* Data to process *
=== Begin Enclosure ===

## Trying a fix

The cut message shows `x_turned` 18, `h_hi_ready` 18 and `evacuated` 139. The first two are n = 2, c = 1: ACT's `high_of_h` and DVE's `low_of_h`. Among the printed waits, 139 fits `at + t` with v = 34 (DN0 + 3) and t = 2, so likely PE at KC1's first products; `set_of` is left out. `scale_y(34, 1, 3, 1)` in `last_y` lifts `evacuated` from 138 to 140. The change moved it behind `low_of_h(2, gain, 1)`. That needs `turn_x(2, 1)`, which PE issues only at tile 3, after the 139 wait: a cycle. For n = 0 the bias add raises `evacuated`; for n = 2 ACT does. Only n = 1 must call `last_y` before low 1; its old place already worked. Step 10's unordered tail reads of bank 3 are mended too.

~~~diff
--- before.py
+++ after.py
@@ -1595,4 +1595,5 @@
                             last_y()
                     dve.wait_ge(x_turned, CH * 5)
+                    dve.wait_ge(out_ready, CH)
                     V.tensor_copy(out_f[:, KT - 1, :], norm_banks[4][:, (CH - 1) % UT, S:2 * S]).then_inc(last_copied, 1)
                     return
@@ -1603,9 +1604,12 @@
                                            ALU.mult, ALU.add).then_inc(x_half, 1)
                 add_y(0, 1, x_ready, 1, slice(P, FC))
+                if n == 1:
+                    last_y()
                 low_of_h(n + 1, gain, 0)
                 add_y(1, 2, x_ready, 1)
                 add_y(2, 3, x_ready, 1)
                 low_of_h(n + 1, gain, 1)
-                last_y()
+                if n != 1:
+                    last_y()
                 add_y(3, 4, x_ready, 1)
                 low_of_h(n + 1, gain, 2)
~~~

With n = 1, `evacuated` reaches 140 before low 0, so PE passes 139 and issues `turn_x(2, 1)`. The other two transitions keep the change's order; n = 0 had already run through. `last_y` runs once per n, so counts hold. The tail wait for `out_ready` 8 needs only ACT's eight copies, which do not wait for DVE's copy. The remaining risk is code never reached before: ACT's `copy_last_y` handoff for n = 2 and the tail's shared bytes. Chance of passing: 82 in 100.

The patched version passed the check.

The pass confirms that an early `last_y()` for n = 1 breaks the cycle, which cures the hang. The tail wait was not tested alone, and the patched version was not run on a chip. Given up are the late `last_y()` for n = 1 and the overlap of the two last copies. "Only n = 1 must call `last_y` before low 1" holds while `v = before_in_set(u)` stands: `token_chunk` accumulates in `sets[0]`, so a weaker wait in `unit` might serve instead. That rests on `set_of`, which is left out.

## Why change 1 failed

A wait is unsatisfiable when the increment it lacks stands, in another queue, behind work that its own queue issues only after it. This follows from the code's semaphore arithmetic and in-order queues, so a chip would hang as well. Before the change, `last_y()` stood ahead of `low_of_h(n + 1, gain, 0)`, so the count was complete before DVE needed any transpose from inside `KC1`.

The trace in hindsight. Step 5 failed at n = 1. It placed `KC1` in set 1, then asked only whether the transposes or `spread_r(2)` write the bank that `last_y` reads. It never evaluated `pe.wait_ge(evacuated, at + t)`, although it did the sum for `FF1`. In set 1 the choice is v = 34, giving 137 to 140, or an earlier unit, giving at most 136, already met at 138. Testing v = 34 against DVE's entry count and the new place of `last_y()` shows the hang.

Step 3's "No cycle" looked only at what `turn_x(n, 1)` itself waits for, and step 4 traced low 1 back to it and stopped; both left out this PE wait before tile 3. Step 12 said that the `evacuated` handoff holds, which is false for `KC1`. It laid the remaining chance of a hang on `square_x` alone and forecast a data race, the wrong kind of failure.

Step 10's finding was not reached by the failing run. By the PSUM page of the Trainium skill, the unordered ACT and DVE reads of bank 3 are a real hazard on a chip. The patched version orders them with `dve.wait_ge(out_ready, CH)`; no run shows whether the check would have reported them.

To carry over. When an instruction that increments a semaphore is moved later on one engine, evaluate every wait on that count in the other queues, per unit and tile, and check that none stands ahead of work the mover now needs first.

=== End Enclosure ===
=== Begin Enclosure ===

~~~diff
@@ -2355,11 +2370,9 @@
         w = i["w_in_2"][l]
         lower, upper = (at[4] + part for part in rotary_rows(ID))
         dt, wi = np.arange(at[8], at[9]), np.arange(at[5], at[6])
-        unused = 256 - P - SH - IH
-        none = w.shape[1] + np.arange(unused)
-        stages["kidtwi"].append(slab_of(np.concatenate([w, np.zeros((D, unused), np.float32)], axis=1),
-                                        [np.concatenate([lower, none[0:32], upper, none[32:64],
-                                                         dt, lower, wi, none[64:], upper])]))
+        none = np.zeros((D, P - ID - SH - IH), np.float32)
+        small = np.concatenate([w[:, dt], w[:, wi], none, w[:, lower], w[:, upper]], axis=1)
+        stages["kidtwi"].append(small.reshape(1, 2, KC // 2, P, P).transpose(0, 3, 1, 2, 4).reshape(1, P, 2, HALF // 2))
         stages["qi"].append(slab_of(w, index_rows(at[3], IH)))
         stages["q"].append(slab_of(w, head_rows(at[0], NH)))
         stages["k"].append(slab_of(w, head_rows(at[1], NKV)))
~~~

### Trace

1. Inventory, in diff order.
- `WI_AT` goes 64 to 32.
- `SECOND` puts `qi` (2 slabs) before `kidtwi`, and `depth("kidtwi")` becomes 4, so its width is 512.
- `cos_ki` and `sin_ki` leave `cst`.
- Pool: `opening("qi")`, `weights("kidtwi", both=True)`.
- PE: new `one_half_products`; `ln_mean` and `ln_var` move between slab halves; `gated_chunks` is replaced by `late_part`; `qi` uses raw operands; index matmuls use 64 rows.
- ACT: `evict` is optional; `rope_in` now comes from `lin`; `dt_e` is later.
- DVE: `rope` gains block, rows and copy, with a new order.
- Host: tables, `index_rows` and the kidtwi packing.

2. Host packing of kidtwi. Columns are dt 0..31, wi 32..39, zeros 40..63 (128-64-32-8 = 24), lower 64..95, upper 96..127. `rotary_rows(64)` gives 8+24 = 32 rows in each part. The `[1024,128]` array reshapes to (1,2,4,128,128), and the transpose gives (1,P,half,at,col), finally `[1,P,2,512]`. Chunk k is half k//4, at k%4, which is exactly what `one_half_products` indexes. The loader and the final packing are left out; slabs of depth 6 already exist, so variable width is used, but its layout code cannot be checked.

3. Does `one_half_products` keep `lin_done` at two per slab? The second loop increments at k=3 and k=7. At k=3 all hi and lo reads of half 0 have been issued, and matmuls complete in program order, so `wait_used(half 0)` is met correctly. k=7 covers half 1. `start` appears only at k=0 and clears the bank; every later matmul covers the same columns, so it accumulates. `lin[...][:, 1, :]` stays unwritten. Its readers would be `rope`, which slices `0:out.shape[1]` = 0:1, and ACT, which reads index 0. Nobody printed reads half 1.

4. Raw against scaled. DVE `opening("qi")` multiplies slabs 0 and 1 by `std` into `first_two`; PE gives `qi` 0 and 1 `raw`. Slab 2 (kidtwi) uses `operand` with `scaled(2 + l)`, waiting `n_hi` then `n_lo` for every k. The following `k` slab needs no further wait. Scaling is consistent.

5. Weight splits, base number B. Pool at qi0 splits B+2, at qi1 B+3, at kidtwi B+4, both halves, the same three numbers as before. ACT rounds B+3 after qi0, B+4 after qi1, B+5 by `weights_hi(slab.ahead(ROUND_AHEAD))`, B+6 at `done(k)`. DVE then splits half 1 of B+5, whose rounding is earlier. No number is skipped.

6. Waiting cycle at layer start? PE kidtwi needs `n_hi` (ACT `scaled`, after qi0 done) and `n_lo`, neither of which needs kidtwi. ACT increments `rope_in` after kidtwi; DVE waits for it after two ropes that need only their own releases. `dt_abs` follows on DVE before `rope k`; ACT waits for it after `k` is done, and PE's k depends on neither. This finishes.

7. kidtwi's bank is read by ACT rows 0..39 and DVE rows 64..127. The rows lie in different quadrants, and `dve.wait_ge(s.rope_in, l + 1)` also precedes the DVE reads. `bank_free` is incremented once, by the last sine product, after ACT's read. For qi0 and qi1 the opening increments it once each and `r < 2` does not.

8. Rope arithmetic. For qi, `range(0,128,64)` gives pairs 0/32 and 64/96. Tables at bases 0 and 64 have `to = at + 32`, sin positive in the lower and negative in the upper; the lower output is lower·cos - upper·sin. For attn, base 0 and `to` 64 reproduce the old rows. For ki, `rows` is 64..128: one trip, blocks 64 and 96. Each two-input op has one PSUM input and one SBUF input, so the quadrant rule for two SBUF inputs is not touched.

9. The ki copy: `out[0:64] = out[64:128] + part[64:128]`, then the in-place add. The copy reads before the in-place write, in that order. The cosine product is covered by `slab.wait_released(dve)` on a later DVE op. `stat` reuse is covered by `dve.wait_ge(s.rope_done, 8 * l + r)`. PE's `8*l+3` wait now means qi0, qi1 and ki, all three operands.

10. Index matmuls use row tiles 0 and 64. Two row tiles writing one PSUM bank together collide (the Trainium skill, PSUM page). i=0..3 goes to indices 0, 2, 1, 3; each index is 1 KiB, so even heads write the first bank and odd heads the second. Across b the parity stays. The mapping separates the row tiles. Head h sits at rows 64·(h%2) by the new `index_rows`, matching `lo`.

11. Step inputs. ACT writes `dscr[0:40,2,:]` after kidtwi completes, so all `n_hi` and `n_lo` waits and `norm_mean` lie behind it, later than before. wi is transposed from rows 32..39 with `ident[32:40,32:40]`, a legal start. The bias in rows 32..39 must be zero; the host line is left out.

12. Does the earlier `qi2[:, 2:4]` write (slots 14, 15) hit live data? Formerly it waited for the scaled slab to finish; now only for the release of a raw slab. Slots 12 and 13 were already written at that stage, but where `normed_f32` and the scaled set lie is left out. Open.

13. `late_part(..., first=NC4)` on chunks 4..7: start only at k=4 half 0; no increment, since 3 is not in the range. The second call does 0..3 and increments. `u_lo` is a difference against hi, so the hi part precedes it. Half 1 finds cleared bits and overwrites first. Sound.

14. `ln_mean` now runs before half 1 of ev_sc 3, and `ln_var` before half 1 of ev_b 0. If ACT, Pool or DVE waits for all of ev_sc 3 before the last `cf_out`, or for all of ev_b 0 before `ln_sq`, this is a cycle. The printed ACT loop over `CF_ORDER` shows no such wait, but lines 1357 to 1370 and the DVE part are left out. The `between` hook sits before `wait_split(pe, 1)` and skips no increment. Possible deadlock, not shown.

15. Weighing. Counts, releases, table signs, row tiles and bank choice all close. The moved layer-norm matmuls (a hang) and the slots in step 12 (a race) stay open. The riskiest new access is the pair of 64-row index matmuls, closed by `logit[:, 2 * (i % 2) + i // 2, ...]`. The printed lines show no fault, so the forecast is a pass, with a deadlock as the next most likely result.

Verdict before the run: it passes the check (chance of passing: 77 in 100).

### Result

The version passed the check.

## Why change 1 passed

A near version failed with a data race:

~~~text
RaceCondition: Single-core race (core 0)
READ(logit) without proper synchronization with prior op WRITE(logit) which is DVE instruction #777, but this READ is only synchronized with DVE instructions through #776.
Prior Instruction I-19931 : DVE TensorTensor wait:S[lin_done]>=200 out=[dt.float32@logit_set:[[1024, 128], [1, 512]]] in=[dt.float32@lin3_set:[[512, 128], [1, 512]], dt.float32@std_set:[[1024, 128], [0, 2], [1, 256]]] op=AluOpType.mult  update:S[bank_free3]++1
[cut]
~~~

=== End Enclosure ===
=== Begin Enclosure ===

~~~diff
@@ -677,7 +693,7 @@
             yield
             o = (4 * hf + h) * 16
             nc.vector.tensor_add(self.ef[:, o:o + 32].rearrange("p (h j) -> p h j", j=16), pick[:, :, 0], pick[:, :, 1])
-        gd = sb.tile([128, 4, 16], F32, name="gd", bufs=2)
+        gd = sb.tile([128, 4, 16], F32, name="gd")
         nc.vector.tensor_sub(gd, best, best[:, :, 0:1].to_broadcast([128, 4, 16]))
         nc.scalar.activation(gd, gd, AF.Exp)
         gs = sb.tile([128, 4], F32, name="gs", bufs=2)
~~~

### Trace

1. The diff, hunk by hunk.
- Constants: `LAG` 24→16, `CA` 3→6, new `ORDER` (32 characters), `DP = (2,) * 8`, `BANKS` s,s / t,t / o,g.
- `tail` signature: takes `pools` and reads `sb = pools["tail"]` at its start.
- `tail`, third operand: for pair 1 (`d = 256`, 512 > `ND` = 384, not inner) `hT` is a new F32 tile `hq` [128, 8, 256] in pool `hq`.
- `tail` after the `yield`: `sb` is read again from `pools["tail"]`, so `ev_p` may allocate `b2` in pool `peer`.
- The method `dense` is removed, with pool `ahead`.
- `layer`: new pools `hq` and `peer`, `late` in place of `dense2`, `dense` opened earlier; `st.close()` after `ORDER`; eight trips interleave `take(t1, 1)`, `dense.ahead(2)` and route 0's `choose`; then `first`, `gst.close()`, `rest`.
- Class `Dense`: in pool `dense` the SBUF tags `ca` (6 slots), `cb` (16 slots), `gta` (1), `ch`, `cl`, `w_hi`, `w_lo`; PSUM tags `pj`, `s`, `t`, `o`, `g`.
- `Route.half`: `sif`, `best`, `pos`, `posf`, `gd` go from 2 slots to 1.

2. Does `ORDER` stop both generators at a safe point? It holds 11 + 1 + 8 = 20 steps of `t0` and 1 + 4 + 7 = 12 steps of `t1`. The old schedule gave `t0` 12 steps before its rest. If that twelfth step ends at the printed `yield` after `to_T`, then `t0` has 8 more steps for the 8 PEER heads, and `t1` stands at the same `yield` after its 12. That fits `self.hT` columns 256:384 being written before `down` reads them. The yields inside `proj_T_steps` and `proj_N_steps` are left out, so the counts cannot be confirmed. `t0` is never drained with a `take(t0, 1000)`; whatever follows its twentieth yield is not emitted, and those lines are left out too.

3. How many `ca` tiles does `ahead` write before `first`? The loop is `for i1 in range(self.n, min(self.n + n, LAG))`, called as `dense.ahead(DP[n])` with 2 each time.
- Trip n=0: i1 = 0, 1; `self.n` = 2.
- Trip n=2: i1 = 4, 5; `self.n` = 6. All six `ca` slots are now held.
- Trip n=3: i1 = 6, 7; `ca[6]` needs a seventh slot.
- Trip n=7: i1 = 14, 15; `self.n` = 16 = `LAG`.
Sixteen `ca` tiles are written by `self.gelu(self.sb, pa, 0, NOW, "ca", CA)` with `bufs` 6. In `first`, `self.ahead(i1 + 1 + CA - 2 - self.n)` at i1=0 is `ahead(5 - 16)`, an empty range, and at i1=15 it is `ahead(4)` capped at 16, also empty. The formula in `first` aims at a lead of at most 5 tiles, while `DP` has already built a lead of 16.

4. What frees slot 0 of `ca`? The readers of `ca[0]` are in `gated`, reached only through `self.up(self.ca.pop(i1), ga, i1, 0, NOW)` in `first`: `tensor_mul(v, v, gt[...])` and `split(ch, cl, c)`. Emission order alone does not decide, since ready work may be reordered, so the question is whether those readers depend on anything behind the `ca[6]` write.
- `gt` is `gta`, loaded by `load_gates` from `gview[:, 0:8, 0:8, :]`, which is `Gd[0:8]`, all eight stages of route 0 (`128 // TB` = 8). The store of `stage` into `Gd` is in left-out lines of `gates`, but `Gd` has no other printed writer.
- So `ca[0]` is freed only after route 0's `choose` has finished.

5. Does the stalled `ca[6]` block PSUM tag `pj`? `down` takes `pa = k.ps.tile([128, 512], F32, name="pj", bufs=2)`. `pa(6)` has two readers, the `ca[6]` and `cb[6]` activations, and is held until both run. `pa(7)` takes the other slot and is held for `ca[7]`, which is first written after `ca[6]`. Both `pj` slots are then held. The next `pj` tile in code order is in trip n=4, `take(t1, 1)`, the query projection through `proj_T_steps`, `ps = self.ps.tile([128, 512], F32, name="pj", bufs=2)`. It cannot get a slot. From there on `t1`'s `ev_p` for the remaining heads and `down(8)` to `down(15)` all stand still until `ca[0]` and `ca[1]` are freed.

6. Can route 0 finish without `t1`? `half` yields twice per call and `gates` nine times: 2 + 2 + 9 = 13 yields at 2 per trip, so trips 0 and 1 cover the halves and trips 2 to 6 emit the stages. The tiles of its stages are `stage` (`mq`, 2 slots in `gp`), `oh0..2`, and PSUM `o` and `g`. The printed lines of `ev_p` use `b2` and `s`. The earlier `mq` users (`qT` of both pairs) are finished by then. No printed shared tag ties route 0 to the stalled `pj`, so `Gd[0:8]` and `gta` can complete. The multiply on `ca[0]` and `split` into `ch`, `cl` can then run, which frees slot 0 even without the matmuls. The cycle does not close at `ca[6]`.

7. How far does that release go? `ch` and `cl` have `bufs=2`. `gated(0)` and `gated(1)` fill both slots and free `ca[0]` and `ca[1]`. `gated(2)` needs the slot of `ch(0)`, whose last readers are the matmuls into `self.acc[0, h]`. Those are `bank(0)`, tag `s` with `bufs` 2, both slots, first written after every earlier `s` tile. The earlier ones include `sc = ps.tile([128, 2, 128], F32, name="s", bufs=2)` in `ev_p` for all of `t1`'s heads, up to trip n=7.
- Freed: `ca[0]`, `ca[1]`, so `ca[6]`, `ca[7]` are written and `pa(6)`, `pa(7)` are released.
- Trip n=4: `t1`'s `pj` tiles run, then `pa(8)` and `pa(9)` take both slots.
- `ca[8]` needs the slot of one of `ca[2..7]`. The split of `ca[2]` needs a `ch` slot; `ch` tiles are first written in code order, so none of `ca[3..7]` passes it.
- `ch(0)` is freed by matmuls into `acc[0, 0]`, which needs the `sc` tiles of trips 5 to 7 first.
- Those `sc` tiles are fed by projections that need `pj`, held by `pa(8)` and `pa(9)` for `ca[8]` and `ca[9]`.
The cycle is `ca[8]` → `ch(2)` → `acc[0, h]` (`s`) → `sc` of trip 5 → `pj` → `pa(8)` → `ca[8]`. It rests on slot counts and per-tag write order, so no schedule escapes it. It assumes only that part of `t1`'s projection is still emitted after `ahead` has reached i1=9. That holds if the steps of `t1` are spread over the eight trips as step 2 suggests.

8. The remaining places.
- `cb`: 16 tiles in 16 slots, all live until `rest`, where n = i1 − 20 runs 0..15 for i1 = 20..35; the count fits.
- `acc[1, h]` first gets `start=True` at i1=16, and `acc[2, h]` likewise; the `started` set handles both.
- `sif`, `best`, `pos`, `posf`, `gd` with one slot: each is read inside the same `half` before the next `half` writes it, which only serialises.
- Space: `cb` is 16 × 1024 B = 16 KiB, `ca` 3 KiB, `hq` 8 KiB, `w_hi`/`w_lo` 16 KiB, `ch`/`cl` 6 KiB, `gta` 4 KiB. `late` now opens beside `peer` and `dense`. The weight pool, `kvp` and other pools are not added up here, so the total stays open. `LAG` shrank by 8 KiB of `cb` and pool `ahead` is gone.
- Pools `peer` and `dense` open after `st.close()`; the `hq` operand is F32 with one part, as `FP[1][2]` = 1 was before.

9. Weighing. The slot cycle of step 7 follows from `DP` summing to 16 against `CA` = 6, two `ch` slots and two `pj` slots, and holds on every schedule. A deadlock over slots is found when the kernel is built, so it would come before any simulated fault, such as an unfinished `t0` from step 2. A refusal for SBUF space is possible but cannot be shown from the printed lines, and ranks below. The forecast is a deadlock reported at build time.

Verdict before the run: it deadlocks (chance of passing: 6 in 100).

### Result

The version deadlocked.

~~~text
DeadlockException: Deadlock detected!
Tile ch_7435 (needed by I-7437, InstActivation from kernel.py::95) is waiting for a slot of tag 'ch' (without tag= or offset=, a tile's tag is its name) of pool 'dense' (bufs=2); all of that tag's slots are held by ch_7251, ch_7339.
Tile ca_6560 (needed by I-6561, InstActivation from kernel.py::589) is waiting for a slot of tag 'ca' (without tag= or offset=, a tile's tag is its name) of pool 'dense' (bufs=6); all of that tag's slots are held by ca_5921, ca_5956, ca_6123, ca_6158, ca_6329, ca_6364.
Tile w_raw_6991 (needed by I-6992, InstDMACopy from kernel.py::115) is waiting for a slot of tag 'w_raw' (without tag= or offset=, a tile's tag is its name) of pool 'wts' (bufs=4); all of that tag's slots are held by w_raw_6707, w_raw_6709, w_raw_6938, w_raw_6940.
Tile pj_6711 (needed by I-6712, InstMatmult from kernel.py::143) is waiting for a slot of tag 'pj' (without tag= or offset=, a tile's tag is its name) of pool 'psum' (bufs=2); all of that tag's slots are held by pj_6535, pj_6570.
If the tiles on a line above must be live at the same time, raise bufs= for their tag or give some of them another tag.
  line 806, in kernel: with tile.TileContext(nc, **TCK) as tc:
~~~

=== End Enclosure ===

* Task to complete *
Find the line with "1. The diff, hunk by hunk." in the material above. Reproduce it and each line after it up to and including the line with "- The method".

* Output of the exercise *
1. The diff, hunk by hunk.
- Constants: `LAG` 24→16, `CA` 3→6, new `ORDER` (32 characters), `DP = (2,) * 8`, `BANKS` s,s / t,t / o,g.
- `tail` signature: takes `pools` and reads `sb = pools["tail"]` at its start.
- `tail`, third operand: for pair 1 (`d = 256`, 512 > `ND` = 384, not inner) `hT` is a new F32 tile `hq` [128, 8, 256] in pool `hq`.
- `tail` after the `yield`: `sb` is read again from `pools["tail"]`, so `ev_p` may allocate `b2` in pool `peer`.
- The method `dense` is removed, with pool `ahead`.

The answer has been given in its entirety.